- Exercise requirements -
Beginning with the first line, please return the entries exactly through the line that contains "## The kernel before", and leave out all later lines.

Content starts

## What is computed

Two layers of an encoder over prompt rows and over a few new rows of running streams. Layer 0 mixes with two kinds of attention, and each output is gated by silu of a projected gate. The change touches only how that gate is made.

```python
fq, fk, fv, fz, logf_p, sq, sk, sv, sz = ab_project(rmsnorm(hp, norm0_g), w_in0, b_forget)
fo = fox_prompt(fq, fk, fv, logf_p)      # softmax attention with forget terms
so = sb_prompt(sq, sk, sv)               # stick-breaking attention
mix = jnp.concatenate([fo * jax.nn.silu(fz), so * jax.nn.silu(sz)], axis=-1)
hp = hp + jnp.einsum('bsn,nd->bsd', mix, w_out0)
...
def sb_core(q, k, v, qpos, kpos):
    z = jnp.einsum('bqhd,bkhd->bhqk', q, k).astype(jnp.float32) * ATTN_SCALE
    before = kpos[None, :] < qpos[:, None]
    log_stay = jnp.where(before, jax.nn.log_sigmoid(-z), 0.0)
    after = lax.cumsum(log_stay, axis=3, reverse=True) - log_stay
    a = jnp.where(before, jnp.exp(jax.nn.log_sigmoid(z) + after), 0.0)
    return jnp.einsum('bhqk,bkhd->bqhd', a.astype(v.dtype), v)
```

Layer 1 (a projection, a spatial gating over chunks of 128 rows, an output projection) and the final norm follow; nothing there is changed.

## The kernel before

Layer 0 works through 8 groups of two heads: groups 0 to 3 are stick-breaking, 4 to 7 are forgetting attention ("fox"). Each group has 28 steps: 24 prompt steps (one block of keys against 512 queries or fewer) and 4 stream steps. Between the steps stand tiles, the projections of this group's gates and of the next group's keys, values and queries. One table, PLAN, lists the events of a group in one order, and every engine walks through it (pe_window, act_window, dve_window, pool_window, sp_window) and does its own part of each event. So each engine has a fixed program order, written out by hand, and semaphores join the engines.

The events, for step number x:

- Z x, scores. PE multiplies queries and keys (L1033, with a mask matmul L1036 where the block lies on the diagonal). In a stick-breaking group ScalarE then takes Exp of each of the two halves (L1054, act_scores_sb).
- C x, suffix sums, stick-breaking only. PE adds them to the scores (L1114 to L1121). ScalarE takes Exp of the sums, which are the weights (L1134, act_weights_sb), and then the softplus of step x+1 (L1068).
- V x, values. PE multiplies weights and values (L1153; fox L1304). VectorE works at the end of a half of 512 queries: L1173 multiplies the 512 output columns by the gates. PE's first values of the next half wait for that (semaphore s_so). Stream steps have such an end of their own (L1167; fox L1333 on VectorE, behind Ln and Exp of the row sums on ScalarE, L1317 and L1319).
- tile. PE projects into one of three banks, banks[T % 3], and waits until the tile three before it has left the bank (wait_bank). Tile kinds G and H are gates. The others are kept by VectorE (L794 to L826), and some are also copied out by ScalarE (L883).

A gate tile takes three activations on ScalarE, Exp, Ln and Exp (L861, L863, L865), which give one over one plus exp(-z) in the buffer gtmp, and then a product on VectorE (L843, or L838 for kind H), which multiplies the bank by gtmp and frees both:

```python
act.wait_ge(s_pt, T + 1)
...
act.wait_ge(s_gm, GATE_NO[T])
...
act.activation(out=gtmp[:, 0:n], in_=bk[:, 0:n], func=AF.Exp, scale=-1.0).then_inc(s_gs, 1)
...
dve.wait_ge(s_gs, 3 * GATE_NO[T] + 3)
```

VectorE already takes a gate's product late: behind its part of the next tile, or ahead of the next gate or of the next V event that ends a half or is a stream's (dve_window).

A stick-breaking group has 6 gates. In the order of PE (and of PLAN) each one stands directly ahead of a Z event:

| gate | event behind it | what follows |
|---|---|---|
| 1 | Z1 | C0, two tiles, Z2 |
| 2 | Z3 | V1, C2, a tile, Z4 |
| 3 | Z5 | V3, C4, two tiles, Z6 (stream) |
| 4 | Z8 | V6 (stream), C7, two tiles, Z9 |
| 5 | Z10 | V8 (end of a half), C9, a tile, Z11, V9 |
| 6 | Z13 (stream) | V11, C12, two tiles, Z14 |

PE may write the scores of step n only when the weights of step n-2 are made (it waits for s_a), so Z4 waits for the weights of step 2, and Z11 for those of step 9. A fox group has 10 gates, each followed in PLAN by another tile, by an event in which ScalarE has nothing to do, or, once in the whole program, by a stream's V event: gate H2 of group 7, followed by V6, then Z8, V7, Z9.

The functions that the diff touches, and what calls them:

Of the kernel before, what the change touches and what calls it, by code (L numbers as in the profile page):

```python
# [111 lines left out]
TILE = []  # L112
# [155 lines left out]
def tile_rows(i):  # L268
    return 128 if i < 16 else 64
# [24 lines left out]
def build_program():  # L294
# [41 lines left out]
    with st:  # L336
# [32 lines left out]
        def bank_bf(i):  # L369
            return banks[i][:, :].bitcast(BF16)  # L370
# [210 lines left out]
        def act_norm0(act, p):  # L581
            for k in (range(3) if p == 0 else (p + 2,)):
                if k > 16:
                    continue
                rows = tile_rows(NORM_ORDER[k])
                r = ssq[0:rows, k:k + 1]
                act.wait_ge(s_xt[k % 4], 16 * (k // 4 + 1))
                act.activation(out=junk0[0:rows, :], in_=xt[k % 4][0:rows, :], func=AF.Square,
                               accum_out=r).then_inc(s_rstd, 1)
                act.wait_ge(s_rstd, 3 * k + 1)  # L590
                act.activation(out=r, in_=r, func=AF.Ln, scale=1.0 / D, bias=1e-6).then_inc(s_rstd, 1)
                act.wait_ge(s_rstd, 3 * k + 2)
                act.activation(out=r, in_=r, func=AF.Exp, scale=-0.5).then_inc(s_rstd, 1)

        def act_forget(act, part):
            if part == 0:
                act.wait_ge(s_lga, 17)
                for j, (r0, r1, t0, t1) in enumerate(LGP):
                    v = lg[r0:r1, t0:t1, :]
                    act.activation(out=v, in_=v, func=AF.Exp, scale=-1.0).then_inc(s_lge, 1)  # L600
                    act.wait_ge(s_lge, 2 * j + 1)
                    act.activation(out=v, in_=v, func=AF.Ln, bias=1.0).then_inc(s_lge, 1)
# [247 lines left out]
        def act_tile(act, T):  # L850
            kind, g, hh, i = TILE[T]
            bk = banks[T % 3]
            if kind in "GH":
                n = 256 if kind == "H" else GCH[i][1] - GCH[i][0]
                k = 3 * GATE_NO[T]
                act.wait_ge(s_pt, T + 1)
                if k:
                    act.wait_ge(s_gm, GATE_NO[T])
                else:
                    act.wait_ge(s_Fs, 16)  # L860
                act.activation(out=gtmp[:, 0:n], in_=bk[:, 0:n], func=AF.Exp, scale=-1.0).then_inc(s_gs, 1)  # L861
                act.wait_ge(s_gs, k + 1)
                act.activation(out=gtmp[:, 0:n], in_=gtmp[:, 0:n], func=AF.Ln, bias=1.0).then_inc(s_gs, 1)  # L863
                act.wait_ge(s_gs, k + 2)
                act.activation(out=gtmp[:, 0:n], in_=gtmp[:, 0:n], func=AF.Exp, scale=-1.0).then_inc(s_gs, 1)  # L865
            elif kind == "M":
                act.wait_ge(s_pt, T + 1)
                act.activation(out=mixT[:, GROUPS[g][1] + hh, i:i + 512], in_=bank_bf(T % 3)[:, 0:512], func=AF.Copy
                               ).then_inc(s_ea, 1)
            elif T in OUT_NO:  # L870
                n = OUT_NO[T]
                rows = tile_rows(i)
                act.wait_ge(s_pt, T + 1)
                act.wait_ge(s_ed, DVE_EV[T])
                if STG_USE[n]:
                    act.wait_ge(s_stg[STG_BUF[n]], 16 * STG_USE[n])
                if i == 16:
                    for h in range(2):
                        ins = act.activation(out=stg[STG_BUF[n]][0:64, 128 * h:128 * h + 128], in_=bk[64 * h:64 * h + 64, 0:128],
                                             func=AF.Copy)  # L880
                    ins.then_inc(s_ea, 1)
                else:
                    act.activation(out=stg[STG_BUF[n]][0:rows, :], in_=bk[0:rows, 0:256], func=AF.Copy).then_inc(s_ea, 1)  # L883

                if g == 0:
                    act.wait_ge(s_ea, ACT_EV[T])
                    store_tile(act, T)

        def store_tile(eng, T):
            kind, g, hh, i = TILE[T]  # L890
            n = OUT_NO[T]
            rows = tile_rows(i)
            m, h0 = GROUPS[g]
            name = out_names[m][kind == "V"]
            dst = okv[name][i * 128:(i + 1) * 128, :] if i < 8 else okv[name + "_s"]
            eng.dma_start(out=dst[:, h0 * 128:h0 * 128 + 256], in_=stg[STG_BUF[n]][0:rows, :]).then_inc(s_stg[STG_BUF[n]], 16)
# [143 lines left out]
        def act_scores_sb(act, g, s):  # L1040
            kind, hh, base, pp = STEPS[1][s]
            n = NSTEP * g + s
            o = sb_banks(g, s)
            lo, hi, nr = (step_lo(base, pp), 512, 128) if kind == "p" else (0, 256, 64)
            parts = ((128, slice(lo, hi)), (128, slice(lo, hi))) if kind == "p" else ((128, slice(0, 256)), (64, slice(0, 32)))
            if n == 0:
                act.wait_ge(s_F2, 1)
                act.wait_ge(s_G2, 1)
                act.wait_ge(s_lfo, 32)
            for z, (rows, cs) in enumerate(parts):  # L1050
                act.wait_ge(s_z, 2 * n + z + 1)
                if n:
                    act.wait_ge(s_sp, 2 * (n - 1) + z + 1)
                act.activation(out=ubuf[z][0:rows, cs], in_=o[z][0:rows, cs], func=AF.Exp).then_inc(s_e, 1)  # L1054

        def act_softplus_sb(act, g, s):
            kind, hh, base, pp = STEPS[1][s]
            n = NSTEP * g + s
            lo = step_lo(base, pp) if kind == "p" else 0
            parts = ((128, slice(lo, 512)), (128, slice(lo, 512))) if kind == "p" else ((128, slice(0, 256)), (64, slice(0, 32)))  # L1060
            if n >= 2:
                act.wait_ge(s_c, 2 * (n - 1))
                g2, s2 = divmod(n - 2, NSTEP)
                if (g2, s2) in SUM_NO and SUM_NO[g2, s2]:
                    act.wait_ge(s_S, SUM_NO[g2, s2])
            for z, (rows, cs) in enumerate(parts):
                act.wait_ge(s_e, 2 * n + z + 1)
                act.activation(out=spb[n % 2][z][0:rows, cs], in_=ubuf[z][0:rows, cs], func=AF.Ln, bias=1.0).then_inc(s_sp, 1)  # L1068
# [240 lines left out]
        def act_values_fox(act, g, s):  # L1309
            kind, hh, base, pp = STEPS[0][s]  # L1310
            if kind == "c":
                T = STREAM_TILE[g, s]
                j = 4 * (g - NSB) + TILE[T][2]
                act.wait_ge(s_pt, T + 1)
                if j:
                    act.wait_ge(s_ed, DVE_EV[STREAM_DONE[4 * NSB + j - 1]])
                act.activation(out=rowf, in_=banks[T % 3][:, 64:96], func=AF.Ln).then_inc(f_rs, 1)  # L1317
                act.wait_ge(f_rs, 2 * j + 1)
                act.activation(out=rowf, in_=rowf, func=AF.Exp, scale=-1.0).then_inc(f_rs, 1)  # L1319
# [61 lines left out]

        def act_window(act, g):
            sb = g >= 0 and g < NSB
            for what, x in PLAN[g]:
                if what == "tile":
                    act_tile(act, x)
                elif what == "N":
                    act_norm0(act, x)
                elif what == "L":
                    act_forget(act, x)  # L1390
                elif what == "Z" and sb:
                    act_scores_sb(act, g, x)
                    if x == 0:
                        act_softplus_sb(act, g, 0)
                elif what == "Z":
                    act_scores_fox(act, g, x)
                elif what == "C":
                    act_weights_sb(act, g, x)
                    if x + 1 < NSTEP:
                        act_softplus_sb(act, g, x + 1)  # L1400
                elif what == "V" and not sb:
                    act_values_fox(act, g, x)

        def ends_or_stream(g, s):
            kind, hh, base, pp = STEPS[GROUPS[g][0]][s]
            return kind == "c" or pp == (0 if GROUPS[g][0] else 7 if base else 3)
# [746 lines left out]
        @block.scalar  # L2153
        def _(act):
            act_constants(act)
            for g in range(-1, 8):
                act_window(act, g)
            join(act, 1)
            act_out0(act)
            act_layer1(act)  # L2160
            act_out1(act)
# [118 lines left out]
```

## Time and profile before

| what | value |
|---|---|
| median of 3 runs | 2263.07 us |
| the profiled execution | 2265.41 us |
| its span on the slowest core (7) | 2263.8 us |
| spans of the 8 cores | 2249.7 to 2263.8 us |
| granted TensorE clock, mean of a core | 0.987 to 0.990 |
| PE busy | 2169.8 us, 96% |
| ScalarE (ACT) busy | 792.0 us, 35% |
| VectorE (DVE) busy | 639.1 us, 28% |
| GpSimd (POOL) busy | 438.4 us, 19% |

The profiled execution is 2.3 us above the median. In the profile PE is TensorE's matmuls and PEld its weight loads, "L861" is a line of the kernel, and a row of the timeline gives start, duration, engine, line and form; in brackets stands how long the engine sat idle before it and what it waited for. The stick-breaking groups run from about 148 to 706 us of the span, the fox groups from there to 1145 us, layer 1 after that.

Content ends

- Reply -
## What is computed

Two layers of an encoder over prompt rows and over a few new rows of running streams. Layer 0 mixes with two kinds of attention, and each output is gated by silu of a projected gate. The change touches only how that gate is made.

```python
fq, fk, fv, fz, logf_p, sq, sk, sv, sz = ab_project(rmsnorm(hp, norm0_g), w_in0, b_forget)
fo = fox_prompt(fq, fk, fv, logf_p)      # softmax attention with forget terms
so = sb_prompt(sq, sk, sv)               # stick-breaking attention
mix = jnp.concatenate([fo * jax.nn.silu(fz), so * jax.nn.silu(sz)], axis=-1)
hp = hp + jnp.einsum('bsn,nd->bsd', mix, w_out0)
...
def sb_core(q, k, v, qpos, kpos):
    z = jnp.einsum('bqhd,bkhd->bhqk', q, k).astype(jnp.float32) * ATTN_SCALE
    before = kpos[None, :] < qpos[:, None]
    log_stay = jnp.where(before, jax.nn.log_sigmoid(-z), 0.0)
    after = lax.cumsum(log_stay, axis=3, reverse=True) - log_stay
    a = jnp.where(before, jnp.exp(jax.nn.log_sigmoid(z) + after), 0.0)
    return jnp.einsum('bhqk,bkhd->bqhd', a.astype(v.dtype), v)
```

Layer 1 (a projection, a spatial gating over chunks of 128 rows, an output projection) and the final norm follow; nothing there is changed.

## The kernel before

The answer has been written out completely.